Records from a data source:
>>>

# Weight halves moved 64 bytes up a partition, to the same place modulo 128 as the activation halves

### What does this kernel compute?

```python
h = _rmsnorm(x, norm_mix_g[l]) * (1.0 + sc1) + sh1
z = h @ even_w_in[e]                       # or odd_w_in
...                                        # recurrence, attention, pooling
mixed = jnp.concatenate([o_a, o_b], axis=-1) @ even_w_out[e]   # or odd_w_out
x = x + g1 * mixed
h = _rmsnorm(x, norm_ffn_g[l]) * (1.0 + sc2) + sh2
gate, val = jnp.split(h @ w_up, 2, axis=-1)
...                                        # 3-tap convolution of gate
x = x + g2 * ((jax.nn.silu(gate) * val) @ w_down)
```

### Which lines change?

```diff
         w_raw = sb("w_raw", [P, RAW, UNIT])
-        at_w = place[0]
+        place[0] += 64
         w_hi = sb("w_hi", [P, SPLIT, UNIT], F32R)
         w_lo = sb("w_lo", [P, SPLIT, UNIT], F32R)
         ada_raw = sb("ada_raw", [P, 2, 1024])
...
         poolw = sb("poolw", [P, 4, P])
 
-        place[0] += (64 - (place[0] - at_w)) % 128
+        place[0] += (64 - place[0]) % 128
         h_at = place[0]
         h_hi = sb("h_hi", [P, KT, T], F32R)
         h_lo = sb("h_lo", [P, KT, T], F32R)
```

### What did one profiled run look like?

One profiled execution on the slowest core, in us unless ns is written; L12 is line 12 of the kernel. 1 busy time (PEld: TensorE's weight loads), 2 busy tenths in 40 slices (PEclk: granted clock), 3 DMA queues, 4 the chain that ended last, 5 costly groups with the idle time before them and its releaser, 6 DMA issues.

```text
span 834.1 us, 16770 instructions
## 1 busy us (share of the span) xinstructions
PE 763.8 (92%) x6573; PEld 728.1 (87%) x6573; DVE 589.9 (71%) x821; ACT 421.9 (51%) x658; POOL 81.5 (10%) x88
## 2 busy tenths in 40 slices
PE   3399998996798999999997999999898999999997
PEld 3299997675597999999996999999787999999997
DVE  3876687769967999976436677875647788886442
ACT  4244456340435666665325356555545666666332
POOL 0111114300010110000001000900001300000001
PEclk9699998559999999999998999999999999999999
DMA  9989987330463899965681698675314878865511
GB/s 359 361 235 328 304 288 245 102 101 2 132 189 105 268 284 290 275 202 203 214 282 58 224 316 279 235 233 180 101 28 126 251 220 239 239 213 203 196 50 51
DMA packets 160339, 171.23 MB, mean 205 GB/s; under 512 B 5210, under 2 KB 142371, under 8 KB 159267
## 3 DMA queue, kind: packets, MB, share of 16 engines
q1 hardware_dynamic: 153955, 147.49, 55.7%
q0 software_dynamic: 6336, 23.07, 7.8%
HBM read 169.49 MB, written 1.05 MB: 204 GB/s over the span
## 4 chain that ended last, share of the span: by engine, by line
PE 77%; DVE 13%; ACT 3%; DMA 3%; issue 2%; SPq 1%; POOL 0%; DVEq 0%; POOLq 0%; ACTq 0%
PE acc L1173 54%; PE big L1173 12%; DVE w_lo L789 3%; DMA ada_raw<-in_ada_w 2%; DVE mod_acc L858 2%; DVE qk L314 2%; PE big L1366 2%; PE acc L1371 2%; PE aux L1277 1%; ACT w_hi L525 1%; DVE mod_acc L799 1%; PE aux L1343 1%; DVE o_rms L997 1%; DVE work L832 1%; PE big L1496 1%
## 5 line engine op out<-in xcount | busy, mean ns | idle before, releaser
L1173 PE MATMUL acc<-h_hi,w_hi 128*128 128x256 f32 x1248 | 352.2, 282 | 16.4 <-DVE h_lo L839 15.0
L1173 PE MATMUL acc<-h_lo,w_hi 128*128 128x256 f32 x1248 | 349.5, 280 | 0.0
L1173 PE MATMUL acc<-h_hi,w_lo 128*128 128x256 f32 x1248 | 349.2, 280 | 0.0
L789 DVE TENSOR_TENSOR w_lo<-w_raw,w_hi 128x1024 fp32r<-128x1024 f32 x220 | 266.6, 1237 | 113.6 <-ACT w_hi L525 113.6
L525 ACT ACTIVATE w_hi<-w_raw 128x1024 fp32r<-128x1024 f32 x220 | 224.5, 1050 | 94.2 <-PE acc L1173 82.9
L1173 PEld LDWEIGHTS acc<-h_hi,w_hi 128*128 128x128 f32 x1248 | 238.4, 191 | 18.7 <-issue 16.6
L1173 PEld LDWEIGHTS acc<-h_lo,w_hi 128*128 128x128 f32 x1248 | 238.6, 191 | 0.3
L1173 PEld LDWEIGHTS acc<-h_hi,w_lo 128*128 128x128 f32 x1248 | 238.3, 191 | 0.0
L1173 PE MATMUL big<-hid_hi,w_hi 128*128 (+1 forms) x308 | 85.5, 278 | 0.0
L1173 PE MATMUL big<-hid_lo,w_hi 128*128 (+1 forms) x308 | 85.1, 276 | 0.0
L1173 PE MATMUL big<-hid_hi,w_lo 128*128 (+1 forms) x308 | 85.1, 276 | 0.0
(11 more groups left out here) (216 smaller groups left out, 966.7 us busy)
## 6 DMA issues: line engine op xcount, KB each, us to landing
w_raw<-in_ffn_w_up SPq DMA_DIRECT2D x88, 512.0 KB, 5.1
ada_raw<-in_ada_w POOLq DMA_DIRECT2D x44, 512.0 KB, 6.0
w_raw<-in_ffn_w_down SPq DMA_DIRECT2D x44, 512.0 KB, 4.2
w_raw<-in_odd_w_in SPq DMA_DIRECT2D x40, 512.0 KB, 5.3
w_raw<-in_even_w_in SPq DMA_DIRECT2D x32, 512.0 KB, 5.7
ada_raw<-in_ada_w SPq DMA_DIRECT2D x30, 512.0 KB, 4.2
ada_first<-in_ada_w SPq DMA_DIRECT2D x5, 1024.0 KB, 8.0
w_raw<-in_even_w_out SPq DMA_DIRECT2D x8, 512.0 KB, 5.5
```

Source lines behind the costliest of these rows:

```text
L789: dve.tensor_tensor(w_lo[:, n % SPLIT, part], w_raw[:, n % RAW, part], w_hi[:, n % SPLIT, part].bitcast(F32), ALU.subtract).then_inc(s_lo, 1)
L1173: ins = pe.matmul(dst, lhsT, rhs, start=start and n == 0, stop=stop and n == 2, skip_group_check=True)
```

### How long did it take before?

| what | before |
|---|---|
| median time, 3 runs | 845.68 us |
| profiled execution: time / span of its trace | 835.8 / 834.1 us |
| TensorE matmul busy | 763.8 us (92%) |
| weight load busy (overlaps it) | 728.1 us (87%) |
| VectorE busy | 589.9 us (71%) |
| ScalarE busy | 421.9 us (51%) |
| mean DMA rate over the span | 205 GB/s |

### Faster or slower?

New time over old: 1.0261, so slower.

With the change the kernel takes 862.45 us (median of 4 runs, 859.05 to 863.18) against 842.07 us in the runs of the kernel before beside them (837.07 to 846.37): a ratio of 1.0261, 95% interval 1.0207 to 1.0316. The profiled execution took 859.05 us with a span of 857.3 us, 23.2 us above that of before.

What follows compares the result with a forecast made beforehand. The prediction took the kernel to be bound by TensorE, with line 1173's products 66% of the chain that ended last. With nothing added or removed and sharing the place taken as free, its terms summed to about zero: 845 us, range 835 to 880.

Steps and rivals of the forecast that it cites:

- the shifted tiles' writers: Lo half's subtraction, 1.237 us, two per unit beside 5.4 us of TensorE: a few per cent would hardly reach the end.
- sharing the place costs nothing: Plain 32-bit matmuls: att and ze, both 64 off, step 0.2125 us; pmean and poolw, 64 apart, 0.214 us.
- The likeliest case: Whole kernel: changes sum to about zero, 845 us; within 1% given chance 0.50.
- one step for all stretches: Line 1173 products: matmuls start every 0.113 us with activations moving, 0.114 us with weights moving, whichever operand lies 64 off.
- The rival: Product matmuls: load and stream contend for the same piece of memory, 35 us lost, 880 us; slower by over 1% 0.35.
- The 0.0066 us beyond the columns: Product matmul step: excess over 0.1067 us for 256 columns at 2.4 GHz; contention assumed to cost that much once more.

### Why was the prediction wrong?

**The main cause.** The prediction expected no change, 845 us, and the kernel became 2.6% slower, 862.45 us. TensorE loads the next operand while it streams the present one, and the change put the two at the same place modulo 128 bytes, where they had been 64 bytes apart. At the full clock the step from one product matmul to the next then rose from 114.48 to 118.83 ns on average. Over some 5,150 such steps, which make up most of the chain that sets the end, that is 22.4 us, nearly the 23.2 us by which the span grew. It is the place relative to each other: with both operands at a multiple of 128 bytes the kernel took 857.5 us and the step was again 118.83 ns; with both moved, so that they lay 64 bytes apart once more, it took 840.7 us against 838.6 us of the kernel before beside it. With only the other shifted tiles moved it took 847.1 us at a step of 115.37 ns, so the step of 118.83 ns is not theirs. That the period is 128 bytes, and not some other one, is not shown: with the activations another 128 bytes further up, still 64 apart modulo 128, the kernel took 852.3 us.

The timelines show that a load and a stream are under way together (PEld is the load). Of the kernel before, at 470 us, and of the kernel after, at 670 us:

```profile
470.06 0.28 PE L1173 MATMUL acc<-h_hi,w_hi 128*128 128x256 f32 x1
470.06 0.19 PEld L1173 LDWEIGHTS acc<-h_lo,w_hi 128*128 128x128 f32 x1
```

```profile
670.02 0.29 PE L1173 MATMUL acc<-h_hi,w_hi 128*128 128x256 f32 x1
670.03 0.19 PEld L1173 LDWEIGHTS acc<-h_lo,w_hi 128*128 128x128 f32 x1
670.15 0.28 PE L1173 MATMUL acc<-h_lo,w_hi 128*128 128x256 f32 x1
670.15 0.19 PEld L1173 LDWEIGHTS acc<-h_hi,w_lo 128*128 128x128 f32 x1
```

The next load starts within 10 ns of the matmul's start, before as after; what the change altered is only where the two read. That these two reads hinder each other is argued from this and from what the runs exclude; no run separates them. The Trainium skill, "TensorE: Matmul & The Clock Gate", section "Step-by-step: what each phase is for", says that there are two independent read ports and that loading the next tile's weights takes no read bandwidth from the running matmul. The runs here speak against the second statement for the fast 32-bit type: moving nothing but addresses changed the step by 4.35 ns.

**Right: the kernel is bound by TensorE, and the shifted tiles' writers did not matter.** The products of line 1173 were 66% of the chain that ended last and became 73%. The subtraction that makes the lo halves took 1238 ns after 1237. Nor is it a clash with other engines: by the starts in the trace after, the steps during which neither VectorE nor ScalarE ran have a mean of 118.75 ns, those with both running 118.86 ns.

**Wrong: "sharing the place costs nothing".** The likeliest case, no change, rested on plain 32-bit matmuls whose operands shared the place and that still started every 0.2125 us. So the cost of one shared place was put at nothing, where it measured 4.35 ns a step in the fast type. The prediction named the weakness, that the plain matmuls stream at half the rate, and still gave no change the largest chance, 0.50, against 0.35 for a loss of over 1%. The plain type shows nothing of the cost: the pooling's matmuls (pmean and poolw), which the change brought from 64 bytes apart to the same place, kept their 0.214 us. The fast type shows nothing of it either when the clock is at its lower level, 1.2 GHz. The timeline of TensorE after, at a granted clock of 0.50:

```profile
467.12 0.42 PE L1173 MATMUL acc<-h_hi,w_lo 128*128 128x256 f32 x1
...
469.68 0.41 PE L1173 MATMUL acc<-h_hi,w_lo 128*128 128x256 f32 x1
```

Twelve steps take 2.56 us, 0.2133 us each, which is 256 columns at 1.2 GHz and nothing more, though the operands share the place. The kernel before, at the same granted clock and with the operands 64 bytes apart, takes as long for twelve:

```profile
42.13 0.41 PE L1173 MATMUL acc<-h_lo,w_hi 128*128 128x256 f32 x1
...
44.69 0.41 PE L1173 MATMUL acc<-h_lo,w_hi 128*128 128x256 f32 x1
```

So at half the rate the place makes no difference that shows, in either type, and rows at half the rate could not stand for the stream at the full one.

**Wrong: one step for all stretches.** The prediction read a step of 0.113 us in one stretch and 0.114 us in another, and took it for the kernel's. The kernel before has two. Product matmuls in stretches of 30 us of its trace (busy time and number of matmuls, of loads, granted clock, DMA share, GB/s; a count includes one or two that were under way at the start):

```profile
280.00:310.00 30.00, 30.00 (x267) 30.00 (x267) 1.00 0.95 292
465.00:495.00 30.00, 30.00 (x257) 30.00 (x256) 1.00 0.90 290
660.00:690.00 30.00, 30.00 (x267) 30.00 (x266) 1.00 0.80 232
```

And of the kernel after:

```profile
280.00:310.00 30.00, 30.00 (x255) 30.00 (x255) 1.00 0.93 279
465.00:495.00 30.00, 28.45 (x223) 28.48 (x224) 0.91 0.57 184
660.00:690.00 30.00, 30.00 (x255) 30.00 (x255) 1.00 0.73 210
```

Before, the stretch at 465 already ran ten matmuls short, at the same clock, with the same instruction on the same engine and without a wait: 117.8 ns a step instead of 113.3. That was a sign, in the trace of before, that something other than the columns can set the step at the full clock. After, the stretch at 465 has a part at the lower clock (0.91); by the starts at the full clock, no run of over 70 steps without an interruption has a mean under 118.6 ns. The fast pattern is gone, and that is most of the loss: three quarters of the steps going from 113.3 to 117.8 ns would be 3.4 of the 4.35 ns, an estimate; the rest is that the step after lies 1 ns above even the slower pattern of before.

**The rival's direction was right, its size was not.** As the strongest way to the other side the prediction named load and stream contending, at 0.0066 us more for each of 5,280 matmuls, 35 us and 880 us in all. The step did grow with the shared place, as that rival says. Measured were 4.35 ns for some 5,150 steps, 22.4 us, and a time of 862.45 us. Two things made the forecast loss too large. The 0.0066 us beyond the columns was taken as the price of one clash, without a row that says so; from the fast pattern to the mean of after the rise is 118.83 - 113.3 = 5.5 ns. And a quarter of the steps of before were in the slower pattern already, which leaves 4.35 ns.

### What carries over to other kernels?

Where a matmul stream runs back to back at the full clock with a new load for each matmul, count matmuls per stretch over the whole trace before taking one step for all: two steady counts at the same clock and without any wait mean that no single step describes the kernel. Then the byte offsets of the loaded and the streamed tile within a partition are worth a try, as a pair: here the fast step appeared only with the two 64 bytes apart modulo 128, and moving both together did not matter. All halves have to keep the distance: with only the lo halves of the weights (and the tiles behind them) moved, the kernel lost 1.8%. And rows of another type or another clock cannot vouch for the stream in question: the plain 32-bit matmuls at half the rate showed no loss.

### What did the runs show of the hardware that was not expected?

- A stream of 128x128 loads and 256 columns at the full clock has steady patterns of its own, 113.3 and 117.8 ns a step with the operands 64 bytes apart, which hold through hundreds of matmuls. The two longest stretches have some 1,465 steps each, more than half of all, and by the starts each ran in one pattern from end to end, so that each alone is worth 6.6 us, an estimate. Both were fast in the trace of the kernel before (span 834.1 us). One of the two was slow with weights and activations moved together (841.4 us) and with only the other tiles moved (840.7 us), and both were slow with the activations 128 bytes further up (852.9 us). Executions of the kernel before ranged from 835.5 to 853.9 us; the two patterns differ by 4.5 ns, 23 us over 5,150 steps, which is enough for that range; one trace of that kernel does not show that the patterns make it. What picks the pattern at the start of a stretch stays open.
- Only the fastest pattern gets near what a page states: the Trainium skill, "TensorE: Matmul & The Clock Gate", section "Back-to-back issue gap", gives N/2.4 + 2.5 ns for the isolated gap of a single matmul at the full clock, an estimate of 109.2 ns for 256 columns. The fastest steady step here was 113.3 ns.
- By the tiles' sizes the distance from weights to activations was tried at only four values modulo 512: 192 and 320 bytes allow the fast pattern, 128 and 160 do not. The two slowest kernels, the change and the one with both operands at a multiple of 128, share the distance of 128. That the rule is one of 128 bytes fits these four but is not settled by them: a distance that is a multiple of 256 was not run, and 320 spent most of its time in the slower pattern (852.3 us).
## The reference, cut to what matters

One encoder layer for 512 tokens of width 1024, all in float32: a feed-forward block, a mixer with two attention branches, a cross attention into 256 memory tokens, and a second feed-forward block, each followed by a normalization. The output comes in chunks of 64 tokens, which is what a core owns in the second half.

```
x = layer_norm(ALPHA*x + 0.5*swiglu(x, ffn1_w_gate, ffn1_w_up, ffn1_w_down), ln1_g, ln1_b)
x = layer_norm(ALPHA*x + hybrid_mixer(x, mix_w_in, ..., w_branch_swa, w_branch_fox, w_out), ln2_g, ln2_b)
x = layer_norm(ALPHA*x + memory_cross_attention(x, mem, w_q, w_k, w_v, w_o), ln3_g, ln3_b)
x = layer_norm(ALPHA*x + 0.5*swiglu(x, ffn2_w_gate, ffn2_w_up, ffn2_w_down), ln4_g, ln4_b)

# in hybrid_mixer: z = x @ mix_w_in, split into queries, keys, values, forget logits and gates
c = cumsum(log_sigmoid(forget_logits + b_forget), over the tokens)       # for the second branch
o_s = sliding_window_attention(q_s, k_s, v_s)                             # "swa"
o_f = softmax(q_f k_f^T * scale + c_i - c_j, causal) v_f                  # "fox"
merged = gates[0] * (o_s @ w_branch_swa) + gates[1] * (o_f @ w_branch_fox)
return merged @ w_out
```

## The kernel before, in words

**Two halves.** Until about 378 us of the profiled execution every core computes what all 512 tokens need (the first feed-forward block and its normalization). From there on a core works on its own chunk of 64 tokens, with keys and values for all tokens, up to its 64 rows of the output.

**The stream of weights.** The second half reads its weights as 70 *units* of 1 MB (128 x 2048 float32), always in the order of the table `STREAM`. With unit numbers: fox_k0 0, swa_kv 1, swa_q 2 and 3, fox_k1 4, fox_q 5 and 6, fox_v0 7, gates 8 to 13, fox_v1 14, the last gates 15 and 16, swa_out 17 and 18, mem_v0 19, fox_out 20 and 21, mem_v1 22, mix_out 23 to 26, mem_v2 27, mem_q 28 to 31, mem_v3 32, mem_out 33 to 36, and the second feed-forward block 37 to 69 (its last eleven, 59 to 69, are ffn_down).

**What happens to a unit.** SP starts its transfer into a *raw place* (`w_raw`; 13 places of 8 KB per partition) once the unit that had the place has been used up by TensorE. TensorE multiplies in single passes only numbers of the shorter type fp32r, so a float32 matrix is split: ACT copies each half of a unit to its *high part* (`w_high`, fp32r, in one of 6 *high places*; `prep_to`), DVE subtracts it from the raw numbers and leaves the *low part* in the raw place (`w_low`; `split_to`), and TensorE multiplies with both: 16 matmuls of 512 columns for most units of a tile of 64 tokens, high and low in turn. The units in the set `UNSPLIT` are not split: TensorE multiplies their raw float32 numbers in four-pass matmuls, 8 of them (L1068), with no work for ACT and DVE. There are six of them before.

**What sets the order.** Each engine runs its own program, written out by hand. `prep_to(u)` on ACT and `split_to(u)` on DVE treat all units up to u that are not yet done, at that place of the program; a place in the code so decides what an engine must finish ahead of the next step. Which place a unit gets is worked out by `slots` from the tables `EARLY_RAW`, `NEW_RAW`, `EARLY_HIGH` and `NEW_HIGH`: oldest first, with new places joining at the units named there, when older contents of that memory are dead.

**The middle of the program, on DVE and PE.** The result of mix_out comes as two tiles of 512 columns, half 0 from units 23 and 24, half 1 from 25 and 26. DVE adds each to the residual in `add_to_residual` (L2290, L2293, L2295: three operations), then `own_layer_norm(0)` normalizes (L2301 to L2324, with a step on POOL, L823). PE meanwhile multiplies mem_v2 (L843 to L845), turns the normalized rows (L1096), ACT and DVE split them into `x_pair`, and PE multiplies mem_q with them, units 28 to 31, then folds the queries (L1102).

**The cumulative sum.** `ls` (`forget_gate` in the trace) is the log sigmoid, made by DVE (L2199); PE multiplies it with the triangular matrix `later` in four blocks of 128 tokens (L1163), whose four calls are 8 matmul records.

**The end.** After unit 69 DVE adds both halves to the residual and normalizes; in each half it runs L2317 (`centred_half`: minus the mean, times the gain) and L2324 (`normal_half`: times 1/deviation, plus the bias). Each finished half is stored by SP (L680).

<<<

Work task:
Search the data for the string "VectorE" and copy every line where it appears.

Reply:
| VectorE busy | 589.9 us (71%) |
**Right: the kernel is bound by TensorE, and the shifted tiles' writers did not matter.** The products of line 1173 were 66% of the chain that ended last and became 73%. The subtraction that makes the lo halves took 1238 ns after 1237. Nor is it a clash with other engines: by the starts in the trace after, the steps during which neither VectorE nor ScalarE ran have a mean of 118.75 ns, those with both running 118.86 ns.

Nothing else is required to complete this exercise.